**Given records**
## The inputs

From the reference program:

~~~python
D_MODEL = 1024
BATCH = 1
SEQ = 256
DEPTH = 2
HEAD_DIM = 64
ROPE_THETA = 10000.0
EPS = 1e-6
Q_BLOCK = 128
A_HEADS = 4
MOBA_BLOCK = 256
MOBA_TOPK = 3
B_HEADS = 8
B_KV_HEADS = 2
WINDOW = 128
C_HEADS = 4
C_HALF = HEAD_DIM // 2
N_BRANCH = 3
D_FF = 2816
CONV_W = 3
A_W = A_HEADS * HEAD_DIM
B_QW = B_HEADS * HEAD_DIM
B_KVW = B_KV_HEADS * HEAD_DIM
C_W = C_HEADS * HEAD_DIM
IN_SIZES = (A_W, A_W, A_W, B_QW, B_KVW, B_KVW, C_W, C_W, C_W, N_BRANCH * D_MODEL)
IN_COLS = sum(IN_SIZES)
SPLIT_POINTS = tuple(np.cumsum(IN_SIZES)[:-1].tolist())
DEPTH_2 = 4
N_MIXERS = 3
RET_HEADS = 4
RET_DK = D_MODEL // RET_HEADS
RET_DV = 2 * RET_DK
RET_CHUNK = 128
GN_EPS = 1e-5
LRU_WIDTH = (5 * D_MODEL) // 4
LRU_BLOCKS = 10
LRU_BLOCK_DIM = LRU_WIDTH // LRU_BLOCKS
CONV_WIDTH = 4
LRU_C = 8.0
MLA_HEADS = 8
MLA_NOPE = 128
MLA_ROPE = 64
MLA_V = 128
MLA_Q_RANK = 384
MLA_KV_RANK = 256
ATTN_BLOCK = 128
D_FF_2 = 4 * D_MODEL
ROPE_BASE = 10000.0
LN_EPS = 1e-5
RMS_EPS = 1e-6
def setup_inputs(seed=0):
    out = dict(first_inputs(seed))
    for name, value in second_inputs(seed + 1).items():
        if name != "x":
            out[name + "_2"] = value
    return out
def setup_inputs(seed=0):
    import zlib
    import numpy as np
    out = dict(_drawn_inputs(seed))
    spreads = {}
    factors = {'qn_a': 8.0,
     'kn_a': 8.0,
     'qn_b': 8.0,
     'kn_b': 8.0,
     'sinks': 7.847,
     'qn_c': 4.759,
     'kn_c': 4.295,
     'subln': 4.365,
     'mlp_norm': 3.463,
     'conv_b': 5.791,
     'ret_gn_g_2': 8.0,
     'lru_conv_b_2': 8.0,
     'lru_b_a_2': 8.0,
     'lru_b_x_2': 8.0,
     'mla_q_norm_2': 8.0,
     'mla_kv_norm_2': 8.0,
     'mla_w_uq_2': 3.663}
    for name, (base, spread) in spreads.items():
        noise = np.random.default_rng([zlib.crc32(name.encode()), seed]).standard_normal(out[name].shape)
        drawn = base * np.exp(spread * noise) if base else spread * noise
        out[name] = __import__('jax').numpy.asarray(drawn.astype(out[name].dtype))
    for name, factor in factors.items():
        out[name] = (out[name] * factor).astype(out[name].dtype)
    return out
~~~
--
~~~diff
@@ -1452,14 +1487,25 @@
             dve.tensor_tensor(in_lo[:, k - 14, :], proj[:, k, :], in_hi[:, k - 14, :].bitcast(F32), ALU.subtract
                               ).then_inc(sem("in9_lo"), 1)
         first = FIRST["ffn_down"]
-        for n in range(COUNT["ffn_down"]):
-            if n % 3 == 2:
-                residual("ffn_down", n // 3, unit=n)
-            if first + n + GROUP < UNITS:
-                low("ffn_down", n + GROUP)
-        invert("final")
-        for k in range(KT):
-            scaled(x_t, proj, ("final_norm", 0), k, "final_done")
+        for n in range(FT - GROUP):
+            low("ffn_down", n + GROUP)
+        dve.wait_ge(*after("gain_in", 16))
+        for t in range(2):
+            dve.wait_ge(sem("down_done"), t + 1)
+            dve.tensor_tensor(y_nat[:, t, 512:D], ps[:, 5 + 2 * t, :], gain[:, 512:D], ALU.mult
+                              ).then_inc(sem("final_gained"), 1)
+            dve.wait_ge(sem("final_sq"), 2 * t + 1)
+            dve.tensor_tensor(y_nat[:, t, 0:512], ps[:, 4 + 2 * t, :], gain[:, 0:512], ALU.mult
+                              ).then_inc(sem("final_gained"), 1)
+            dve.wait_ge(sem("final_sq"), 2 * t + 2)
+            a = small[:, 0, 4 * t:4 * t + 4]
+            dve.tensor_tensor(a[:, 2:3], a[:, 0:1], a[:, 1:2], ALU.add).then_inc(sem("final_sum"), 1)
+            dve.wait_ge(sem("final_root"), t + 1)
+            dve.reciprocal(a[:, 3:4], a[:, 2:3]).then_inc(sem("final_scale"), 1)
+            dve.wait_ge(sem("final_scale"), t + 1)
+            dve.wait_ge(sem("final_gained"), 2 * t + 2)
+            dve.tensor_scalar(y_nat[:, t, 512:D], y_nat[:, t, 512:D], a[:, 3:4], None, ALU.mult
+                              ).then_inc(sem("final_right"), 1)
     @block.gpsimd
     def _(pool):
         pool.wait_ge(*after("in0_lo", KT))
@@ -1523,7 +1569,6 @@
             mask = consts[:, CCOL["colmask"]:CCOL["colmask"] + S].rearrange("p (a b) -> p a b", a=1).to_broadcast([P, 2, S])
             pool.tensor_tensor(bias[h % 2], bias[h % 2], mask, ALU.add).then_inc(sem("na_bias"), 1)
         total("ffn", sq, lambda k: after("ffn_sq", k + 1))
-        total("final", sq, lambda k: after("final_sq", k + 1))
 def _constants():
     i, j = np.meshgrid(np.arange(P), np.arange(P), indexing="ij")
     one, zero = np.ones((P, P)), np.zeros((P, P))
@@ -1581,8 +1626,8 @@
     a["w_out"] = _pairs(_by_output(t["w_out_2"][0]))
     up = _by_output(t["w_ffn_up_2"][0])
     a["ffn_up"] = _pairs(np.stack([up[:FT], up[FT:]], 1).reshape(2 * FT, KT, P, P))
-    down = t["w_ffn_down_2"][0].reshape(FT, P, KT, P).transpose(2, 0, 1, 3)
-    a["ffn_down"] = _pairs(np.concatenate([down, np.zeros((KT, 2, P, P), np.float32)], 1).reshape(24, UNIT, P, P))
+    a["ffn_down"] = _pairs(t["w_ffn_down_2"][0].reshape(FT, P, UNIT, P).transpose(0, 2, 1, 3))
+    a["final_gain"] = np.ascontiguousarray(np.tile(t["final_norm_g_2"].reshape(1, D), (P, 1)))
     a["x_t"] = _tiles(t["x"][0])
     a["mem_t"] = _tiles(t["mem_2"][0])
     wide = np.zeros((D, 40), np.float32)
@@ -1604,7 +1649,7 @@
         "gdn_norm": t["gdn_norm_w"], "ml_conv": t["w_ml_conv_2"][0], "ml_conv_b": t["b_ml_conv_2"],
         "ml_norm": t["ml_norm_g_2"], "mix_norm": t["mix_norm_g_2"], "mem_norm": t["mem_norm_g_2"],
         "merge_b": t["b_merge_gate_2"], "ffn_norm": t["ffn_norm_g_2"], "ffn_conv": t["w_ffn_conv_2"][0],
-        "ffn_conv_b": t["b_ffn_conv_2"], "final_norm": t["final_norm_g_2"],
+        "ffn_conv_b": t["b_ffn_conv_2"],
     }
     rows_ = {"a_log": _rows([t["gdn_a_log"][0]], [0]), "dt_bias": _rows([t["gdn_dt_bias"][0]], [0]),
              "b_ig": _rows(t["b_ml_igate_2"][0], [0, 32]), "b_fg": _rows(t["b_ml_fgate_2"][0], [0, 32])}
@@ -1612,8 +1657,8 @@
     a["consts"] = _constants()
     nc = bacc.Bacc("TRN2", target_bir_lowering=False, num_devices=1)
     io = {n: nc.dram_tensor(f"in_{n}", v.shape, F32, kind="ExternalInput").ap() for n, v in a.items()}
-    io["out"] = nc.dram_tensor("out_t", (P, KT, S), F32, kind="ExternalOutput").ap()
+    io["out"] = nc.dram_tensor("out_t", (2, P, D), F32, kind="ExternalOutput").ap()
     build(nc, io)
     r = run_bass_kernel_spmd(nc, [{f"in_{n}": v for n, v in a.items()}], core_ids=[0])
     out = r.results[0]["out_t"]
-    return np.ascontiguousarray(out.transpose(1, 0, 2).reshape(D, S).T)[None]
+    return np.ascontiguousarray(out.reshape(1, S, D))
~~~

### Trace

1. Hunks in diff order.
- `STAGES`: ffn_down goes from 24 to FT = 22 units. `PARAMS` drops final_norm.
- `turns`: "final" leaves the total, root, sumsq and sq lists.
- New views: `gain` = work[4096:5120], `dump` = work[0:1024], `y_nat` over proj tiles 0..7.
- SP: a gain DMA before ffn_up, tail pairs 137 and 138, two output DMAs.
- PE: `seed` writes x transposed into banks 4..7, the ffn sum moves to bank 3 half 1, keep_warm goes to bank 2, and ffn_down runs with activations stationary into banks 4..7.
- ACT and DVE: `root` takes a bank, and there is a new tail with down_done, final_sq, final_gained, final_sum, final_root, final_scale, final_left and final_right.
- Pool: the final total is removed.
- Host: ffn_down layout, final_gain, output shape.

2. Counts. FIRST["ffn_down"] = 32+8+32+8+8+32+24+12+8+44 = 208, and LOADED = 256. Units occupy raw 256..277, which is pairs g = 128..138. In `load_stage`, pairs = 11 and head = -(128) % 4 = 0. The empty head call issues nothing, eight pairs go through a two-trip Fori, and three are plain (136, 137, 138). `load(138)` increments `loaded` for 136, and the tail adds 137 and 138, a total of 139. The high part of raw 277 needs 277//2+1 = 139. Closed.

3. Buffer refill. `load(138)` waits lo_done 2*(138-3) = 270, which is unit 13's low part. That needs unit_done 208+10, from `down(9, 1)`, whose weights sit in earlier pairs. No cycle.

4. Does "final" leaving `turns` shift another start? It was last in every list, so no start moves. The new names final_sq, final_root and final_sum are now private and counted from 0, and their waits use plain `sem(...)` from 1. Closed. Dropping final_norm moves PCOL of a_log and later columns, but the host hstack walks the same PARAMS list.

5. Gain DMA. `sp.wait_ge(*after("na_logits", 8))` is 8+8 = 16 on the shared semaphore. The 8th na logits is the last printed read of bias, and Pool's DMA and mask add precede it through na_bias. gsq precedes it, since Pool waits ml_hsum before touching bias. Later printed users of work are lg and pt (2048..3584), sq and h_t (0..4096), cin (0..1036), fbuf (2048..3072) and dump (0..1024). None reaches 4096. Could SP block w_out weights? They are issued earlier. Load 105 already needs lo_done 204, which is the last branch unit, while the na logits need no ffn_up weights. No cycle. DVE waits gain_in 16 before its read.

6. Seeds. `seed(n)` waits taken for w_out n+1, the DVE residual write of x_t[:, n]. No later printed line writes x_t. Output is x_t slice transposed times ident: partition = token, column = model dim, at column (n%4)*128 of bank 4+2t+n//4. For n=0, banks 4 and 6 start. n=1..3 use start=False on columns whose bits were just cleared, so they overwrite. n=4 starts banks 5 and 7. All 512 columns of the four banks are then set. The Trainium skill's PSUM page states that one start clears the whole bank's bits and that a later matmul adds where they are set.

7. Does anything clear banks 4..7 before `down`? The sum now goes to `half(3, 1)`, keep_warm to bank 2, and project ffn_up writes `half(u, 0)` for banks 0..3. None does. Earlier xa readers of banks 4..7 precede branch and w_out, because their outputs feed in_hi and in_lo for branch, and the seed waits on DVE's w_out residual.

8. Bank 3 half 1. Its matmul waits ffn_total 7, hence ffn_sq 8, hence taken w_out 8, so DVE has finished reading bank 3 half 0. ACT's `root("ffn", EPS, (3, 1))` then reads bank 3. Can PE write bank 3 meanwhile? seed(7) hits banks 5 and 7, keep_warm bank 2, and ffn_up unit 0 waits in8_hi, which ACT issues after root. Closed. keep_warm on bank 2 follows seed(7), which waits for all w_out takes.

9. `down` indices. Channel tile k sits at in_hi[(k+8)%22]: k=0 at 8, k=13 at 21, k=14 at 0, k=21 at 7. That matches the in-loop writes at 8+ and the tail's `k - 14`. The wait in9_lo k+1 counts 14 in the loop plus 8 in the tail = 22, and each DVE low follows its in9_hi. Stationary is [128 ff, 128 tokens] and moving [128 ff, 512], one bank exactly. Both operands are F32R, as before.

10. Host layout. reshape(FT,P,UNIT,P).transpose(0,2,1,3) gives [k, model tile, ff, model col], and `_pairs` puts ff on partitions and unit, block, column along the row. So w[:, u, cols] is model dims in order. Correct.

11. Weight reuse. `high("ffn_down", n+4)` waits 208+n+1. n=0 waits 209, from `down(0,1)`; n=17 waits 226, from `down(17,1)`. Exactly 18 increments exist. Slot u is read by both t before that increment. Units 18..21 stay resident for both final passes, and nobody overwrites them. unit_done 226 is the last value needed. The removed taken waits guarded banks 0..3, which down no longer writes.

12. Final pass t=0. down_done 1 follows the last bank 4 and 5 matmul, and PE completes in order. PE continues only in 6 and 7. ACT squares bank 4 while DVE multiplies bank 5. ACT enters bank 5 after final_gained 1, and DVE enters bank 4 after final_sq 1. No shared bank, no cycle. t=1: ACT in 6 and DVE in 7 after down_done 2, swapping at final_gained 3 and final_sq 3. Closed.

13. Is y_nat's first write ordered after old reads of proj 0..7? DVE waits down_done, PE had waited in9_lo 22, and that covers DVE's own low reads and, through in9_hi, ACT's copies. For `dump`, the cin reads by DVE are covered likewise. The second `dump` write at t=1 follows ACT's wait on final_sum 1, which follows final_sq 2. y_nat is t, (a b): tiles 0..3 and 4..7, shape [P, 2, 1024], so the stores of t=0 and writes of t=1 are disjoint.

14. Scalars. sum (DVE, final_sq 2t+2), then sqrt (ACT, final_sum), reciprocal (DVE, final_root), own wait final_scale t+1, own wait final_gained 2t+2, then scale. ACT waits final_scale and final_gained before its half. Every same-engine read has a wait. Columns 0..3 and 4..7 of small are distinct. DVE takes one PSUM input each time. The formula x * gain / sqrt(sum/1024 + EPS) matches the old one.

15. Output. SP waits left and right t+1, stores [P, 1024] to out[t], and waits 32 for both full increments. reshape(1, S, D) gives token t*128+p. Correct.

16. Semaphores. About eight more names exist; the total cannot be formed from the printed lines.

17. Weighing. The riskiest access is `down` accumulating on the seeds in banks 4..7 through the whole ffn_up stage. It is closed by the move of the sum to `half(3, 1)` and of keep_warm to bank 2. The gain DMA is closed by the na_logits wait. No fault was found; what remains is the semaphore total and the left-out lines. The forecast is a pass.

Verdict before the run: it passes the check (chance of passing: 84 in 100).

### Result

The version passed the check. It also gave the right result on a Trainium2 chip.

**Assigned task**
Copy all lines above where "check" is present.

**Reply to the exercise**
Verdict before the run: it passes the check (chance of passing: 84 in 100).
The version passed the check. It also gave the right result on a Trainium2 chip.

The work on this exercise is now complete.